(Records drawn from a dataset)
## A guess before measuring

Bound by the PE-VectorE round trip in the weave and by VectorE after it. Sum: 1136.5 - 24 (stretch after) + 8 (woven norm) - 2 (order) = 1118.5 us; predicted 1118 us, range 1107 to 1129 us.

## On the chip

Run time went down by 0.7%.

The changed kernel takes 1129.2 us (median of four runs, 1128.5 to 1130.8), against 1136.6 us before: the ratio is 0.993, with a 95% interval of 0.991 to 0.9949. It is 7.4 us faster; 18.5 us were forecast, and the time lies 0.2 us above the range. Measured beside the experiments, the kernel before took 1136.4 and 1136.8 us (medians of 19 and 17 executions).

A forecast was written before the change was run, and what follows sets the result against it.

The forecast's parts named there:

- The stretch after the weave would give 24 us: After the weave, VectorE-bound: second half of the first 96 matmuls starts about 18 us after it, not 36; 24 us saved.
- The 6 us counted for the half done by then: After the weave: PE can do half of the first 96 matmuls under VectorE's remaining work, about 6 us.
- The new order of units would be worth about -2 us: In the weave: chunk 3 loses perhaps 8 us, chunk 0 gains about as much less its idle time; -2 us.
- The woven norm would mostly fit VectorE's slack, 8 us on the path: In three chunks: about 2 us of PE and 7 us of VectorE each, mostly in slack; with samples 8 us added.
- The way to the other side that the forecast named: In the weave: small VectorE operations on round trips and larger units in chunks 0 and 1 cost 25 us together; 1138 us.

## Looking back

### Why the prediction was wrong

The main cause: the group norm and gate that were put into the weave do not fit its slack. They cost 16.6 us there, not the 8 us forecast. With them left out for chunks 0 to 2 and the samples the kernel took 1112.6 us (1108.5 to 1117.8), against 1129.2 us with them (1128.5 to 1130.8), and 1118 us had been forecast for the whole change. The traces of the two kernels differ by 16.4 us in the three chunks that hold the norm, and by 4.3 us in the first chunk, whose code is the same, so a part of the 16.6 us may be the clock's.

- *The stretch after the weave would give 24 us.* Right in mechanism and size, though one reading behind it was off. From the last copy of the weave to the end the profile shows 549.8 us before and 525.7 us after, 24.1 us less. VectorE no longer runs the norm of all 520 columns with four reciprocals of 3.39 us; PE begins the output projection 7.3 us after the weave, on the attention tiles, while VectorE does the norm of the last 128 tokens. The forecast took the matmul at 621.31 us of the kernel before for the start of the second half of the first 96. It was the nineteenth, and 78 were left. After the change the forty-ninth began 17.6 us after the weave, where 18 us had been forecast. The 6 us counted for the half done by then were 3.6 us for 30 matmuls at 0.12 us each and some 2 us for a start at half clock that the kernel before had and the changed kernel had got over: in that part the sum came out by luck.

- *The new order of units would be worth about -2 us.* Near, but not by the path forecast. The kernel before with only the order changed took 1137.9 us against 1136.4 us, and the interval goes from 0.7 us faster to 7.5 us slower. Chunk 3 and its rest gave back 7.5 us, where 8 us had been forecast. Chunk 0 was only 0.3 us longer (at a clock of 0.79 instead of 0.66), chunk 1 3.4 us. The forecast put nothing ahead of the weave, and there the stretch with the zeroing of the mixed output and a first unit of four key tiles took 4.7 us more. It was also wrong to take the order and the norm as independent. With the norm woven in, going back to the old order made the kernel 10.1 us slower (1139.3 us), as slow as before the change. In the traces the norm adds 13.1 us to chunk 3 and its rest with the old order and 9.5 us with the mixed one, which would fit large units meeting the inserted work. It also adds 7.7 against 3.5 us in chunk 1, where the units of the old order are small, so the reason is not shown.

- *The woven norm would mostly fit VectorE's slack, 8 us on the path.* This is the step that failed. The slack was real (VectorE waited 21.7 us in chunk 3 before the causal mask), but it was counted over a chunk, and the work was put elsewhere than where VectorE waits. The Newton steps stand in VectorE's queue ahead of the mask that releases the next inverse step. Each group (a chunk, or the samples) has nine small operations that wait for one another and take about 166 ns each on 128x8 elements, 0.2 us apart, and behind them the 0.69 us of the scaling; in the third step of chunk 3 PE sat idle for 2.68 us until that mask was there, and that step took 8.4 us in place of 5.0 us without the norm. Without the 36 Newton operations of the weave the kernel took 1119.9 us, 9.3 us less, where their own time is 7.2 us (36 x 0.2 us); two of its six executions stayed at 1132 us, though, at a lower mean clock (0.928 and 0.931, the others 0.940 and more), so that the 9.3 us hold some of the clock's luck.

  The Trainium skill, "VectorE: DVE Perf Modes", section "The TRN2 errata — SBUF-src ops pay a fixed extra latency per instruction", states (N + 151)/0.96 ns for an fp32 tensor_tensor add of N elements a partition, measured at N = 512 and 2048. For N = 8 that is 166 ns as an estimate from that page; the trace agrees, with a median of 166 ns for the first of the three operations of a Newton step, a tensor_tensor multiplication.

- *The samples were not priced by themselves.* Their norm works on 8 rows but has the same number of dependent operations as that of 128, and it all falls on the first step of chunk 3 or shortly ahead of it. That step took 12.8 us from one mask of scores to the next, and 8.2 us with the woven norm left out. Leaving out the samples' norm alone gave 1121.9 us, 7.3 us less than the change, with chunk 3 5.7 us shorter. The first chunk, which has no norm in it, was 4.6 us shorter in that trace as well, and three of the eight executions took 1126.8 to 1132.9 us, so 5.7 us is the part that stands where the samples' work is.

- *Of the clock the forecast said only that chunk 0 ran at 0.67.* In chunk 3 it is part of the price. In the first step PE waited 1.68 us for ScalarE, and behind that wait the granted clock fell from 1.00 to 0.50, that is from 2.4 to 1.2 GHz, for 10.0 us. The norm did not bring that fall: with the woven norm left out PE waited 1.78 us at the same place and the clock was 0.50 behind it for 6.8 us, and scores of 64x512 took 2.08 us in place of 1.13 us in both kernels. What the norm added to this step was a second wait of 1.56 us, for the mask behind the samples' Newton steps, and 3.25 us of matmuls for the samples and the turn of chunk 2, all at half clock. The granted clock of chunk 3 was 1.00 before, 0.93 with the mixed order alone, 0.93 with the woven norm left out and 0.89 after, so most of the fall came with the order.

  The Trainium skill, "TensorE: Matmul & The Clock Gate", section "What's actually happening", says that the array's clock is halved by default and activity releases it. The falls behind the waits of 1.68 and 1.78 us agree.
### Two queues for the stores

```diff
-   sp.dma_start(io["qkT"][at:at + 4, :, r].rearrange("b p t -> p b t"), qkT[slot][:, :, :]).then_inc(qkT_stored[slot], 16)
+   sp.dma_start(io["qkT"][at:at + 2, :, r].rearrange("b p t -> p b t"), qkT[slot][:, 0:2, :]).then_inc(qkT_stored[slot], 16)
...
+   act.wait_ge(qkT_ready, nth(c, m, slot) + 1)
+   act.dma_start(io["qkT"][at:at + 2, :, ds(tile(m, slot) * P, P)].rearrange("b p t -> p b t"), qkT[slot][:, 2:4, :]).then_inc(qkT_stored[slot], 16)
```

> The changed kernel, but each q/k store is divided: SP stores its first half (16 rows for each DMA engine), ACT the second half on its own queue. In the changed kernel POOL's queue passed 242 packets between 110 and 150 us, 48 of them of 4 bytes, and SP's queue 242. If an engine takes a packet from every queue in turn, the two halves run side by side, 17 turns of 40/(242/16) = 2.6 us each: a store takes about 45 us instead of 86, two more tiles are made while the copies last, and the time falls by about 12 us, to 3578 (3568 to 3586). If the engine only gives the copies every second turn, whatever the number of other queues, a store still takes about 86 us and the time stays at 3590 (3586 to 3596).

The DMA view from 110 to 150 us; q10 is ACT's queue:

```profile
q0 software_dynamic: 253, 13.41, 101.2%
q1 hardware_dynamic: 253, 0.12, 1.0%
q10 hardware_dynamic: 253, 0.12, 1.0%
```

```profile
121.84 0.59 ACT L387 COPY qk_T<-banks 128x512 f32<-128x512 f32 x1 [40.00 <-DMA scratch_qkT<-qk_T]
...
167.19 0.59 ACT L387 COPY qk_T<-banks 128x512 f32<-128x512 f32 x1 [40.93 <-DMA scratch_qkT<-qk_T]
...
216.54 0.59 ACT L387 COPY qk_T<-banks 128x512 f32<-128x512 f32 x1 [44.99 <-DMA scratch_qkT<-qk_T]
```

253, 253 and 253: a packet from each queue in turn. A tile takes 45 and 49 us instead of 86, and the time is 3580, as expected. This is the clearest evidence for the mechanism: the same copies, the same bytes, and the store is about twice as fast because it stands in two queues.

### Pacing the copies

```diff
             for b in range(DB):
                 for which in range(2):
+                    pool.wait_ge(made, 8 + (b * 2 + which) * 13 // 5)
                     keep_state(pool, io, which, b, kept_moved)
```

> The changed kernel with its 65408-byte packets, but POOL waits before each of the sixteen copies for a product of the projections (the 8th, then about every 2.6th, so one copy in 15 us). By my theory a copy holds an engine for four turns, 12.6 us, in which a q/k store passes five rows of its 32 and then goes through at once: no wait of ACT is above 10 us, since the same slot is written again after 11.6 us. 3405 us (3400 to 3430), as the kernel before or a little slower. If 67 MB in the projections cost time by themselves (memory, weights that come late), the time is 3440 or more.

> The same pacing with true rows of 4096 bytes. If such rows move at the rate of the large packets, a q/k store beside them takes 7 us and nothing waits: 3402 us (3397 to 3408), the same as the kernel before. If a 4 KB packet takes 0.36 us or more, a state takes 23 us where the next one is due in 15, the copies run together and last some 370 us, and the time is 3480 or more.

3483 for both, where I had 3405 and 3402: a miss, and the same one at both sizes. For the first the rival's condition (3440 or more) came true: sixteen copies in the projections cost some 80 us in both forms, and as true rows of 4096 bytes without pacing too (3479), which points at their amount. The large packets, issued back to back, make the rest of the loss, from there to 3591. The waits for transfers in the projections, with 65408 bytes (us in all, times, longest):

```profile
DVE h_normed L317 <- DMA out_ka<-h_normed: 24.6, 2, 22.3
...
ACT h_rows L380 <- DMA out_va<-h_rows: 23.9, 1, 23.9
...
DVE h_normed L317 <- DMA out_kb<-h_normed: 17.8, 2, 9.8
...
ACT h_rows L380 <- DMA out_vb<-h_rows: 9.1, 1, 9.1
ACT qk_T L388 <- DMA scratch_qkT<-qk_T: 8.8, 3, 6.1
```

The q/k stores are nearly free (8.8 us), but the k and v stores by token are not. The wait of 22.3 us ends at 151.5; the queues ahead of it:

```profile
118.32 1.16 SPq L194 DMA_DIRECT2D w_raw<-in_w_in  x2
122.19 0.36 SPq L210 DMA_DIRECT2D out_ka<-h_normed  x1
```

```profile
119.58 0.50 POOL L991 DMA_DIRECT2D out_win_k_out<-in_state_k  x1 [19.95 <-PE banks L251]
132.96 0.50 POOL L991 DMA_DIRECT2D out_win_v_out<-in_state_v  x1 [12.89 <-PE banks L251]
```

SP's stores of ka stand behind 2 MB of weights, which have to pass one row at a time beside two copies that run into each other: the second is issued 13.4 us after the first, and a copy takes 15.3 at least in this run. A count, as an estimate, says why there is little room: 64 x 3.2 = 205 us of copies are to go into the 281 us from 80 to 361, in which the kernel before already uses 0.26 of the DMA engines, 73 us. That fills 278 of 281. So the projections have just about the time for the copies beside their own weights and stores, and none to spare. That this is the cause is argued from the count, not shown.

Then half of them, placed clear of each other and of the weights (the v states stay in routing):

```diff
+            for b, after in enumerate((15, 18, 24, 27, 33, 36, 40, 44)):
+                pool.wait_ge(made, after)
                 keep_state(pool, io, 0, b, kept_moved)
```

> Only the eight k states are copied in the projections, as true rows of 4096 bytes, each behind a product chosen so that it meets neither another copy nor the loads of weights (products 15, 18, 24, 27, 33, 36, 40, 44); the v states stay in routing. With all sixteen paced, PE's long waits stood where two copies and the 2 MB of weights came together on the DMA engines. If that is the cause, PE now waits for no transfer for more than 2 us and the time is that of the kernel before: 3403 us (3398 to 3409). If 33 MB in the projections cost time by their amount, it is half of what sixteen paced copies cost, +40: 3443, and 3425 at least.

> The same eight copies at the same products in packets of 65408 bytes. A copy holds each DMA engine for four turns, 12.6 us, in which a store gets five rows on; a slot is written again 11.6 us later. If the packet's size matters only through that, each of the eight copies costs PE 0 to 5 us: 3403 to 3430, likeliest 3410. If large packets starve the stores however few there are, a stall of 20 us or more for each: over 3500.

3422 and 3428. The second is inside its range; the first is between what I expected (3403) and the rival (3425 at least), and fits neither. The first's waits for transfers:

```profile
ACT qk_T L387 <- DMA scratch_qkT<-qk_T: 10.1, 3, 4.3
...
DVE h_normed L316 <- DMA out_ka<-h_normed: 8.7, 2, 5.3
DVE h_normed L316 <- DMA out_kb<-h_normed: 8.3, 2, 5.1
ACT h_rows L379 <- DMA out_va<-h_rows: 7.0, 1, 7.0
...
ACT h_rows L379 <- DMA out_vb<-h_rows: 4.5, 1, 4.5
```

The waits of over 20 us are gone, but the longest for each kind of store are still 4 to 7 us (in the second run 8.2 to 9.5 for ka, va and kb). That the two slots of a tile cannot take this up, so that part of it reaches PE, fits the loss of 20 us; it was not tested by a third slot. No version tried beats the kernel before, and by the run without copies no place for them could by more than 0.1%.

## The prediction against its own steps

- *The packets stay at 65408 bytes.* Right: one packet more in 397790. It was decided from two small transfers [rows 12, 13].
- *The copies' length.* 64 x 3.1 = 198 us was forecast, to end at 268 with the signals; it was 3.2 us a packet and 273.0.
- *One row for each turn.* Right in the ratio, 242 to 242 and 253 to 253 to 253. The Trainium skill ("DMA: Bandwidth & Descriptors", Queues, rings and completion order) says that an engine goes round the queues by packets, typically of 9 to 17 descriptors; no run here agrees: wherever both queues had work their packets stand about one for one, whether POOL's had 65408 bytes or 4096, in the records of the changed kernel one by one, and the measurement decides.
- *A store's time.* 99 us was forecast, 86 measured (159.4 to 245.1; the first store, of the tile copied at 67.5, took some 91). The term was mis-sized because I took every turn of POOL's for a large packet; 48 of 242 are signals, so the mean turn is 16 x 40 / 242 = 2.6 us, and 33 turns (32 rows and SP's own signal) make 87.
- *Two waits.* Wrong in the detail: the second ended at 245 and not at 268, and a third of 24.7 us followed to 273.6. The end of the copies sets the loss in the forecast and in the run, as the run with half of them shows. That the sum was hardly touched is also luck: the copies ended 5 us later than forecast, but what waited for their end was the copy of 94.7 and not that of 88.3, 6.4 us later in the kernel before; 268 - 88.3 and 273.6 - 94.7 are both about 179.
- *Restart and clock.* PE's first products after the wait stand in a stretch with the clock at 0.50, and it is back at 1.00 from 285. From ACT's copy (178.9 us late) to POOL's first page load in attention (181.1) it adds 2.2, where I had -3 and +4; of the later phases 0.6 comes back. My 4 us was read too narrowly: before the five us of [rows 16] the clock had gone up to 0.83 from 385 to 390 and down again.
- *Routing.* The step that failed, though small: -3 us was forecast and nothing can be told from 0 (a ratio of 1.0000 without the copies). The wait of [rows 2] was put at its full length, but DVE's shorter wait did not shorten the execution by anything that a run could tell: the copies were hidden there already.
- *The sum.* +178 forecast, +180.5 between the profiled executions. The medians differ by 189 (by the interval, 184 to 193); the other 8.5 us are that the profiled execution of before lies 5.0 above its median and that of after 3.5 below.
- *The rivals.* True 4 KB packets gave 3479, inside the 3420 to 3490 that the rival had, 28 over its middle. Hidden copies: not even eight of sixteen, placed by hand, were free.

_What you will do_
Could you transcribe the entries exactly, from the first line through the line containing "### Why the prediction was wrong", and give nothing more?

_Output below_
## A guess before measuring

Bound by the PE-VectorE round trip in the weave and by VectorE after it. Sum: 1136.5 - 24 (stretch after) + 8 (woven norm) - 2 (order) = 1118.5 us; predicted 1118 us, range 1107 to 1129 us.

## On the chip

Run time went down by 0.7%.

The changed kernel takes 1129.2 us (median of four runs, 1128.5 to 1130.8), against 1136.6 us before: the ratio is 0.993, with a 95% interval of 0.991 to 0.9949. It is 7.4 us faster; 18.5 us were forecast, and the time lies 0.2 us above the range. Measured beside the experiments, the kernel before took 1136.4 and 1136.8 us (medians of 19 and 17 executions).

A forecast was written before the change was run, and what follows sets the result against it.

The forecast's parts named there:

- The stretch after the weave would give 24 us: After the weave, VectorE-bound: second half of the first 96 matmuls starts about 18 us after it, not 36; 24 us saved.
- The 6 us counted for the half done by then: After the weave: PE can do half of the first 96 matmuls under VectorE's remaining work, about 6 us.
- The new order of units would be worth about -2 us: In the weave: chunk 3 loses perhaps 8 us, chunk 0 gains about as much less its idle time; -2 us.
- The woven norm would mostly fit VectorE's slack, 8 us on the path: In three chunks: about 2 us of PE and 7 us of VectorE each, mostly in slack; with samples 8 us added.
- The way to the other side that the forecast named: In the weave: small VectorE operations on round trips and larger units in chunks 0 and 1 cost 25 us together; 1138 us.

## Looking back

### Why the prediction was wrong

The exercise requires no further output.